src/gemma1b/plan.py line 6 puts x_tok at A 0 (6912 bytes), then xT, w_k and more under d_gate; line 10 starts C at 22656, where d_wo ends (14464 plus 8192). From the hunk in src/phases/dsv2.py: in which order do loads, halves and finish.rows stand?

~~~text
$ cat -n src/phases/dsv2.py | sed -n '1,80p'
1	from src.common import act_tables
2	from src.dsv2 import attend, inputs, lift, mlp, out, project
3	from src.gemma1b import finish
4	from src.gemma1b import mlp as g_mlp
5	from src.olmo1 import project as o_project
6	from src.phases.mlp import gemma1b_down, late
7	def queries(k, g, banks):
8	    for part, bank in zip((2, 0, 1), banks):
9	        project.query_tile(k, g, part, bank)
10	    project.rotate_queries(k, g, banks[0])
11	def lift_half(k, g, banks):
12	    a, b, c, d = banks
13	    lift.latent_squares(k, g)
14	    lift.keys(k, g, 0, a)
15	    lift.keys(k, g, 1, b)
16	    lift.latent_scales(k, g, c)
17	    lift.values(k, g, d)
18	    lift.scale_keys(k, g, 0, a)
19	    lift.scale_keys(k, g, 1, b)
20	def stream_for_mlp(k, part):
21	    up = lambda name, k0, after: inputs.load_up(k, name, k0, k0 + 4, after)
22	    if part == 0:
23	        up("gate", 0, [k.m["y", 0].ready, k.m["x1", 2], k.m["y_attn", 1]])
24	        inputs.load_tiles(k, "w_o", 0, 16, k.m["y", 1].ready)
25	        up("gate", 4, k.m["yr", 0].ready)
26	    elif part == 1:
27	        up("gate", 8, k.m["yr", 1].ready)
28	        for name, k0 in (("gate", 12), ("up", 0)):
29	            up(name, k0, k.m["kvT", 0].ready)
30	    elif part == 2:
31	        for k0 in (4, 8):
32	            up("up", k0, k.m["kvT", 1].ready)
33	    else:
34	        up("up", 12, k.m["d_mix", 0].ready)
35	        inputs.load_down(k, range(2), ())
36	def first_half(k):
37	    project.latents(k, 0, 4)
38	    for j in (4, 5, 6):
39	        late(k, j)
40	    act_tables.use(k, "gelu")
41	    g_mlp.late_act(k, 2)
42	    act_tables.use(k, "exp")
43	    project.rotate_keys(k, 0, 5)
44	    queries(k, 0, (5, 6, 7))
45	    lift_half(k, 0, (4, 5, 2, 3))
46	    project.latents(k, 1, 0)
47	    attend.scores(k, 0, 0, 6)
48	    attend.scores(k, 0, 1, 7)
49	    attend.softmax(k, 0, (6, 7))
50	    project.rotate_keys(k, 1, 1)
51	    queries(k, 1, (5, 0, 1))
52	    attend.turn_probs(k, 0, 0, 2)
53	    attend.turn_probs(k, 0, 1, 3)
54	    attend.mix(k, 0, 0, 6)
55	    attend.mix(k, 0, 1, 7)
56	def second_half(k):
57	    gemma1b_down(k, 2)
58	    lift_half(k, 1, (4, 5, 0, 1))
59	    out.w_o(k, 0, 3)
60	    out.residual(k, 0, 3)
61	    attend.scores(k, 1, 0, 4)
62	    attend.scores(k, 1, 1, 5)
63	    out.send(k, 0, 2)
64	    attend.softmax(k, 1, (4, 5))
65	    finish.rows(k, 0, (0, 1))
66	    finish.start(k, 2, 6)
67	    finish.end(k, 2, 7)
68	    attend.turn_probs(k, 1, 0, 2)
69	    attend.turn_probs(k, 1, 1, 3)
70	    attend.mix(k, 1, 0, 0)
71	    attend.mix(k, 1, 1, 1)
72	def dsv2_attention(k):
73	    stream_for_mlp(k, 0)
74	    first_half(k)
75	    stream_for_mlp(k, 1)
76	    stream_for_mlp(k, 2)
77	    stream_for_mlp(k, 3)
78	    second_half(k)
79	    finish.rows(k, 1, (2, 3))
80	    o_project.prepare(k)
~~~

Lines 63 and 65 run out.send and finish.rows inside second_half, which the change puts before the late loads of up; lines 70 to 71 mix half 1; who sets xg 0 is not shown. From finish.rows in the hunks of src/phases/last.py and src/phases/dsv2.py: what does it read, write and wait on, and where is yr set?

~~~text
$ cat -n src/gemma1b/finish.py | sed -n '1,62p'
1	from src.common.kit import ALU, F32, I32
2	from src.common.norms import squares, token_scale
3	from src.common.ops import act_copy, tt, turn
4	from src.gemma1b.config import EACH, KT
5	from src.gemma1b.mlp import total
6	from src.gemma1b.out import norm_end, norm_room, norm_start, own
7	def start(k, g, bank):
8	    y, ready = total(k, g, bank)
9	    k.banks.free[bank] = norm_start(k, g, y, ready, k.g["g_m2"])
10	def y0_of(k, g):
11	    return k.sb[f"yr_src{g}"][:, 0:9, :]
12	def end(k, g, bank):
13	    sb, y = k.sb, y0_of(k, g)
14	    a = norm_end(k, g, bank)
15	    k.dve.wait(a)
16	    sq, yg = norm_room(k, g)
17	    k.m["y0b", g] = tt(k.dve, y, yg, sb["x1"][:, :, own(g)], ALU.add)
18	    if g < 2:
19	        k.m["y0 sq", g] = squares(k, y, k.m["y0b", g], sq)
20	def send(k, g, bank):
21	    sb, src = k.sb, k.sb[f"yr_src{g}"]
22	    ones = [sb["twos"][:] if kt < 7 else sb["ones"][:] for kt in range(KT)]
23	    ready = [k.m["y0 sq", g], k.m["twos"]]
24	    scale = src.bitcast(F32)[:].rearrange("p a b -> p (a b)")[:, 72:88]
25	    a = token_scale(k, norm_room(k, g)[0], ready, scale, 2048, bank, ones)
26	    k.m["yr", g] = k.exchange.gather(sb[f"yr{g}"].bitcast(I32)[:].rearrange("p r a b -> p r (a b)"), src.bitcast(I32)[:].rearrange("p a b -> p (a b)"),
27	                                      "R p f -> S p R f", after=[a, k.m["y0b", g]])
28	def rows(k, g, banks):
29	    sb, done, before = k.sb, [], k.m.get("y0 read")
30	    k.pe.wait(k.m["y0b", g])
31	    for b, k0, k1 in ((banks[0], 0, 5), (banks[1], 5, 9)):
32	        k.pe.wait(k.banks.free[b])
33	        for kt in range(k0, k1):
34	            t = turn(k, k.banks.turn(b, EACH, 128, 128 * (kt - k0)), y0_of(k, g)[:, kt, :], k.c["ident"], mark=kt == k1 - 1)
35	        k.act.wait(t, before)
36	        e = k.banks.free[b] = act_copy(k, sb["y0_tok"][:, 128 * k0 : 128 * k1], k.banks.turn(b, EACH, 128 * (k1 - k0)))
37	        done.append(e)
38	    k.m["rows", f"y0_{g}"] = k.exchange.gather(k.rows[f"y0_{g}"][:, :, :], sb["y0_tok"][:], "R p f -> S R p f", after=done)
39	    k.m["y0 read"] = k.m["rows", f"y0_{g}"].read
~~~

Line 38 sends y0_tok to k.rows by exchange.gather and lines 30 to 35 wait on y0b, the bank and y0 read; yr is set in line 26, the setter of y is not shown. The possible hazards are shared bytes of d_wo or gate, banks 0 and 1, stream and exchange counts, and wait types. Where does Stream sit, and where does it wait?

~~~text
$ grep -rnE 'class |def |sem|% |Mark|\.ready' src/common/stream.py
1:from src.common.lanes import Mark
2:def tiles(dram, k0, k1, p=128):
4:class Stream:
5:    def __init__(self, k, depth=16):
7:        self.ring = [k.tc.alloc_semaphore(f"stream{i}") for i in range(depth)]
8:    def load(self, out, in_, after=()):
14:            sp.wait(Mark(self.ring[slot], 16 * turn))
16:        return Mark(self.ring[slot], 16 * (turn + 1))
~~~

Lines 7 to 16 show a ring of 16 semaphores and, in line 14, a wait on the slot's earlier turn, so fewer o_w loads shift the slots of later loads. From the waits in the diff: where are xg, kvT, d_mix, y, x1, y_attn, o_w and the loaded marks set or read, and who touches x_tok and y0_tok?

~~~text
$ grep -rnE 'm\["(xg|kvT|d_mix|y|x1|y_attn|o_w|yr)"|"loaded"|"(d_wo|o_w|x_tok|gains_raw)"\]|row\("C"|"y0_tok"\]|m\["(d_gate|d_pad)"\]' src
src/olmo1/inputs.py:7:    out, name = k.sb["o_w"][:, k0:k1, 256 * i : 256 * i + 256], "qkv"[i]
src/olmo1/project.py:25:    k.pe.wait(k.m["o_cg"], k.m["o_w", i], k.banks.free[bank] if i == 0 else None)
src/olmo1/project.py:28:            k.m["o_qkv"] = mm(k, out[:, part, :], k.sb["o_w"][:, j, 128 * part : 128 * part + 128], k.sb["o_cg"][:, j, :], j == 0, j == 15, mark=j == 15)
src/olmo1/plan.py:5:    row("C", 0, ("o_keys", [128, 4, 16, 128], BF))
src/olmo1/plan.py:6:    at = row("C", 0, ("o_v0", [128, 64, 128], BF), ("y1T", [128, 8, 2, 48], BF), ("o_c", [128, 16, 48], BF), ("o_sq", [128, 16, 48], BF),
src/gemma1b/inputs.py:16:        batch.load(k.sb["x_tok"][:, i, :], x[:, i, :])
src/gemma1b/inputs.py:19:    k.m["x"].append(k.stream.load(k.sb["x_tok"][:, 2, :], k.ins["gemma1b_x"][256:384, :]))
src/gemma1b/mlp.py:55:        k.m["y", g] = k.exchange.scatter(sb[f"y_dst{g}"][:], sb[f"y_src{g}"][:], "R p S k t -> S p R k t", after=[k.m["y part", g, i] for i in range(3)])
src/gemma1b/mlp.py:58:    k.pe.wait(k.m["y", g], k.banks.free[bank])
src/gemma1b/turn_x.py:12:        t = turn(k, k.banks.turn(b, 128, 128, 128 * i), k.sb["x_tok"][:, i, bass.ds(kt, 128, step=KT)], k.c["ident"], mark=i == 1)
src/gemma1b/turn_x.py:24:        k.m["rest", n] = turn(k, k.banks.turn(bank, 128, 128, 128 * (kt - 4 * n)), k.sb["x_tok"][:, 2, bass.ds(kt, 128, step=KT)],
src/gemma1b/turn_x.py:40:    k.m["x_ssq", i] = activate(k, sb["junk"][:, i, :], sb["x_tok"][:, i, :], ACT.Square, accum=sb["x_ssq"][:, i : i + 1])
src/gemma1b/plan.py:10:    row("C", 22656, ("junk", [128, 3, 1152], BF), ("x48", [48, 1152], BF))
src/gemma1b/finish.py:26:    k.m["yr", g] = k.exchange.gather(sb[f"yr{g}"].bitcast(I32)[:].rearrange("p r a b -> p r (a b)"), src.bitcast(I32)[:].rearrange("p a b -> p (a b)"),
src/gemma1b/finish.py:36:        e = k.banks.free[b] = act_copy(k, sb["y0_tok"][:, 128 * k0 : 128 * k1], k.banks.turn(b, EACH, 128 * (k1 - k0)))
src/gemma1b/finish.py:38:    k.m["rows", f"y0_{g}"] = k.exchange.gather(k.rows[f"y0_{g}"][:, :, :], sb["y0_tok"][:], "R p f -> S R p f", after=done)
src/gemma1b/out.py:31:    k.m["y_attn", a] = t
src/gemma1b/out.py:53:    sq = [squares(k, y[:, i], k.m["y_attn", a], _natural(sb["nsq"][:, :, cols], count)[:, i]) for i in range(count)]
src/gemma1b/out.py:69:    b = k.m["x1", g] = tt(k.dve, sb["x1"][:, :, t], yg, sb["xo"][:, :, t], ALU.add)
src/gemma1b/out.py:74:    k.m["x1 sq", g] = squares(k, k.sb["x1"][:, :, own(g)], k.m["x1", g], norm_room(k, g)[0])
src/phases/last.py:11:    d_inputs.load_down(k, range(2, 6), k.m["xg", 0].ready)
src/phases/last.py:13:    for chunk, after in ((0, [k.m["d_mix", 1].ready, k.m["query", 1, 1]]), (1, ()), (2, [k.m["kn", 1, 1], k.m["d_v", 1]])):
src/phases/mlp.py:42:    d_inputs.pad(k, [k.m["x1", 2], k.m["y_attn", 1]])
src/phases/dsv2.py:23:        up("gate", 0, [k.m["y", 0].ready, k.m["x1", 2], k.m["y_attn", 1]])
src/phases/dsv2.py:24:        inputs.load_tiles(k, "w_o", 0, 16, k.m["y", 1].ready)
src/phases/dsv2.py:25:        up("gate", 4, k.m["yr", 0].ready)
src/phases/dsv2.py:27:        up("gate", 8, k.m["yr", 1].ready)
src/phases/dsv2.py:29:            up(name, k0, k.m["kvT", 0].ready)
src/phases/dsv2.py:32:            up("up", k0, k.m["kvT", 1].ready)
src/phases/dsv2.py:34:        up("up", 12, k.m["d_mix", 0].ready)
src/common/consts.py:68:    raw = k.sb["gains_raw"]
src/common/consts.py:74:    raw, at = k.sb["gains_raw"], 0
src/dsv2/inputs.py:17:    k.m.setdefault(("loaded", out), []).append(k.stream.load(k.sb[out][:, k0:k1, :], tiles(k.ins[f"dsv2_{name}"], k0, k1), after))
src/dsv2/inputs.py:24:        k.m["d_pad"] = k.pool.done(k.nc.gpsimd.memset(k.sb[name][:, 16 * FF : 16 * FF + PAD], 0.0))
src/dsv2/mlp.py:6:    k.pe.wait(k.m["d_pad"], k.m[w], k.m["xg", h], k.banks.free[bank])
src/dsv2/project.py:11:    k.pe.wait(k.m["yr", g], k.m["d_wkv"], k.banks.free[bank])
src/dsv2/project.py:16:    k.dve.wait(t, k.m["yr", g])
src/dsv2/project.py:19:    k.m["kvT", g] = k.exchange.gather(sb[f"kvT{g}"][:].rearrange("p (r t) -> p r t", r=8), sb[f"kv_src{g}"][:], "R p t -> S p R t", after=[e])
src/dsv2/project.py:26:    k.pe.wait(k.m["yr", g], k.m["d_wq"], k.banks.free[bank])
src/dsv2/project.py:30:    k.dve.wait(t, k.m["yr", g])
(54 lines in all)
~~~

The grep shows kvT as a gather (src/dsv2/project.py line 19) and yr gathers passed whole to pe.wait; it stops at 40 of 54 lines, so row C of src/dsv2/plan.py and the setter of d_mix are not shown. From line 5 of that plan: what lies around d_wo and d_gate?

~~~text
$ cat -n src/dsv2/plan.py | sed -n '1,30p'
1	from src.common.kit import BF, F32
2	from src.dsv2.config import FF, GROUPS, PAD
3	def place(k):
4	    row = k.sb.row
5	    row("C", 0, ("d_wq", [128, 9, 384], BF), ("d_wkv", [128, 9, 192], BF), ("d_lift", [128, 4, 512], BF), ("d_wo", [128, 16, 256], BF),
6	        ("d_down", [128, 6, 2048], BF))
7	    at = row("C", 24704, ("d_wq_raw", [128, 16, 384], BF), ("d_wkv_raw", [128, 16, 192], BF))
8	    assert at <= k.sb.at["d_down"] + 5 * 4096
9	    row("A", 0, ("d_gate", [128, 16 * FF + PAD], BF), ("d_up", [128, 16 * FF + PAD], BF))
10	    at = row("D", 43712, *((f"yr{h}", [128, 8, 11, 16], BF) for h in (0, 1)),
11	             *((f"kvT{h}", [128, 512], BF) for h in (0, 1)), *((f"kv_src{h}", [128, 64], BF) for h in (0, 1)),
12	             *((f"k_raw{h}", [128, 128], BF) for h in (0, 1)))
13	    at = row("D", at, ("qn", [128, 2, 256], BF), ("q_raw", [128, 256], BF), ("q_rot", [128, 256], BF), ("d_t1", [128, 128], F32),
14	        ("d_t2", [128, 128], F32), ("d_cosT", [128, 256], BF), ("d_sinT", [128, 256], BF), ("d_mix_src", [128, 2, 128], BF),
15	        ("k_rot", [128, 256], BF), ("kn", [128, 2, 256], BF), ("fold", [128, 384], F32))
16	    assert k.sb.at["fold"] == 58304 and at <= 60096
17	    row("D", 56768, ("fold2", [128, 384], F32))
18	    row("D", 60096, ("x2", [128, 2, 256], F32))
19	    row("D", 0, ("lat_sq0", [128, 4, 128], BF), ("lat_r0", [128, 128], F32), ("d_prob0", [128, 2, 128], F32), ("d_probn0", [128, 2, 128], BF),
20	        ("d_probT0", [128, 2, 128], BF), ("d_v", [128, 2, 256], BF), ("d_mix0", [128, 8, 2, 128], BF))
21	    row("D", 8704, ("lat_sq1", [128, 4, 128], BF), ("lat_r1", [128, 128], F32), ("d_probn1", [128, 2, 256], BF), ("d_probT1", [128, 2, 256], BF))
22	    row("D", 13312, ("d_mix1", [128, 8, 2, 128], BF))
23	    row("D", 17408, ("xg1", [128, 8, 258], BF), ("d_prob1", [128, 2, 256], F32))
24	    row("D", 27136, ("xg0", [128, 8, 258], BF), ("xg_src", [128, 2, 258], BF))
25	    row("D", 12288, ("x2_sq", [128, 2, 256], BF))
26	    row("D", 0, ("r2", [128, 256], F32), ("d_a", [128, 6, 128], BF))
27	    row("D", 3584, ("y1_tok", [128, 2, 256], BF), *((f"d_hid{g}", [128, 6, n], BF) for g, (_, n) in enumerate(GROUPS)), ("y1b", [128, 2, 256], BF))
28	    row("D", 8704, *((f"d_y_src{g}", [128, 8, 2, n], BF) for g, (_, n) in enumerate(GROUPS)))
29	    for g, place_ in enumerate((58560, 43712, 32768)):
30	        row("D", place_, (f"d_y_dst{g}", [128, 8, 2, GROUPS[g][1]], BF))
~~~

:: AIM OF THE EXERCISE ::
In the records above, find each line that mentions the string "twos", then copy it.

:: SOLUTION ::
22	    ones = [sb["twos"][:] if kt < 7 else sb["ones"][:] for kt in range(KT)]
23	    ready = [k.m["y0 sq", g], k.m["twos"]]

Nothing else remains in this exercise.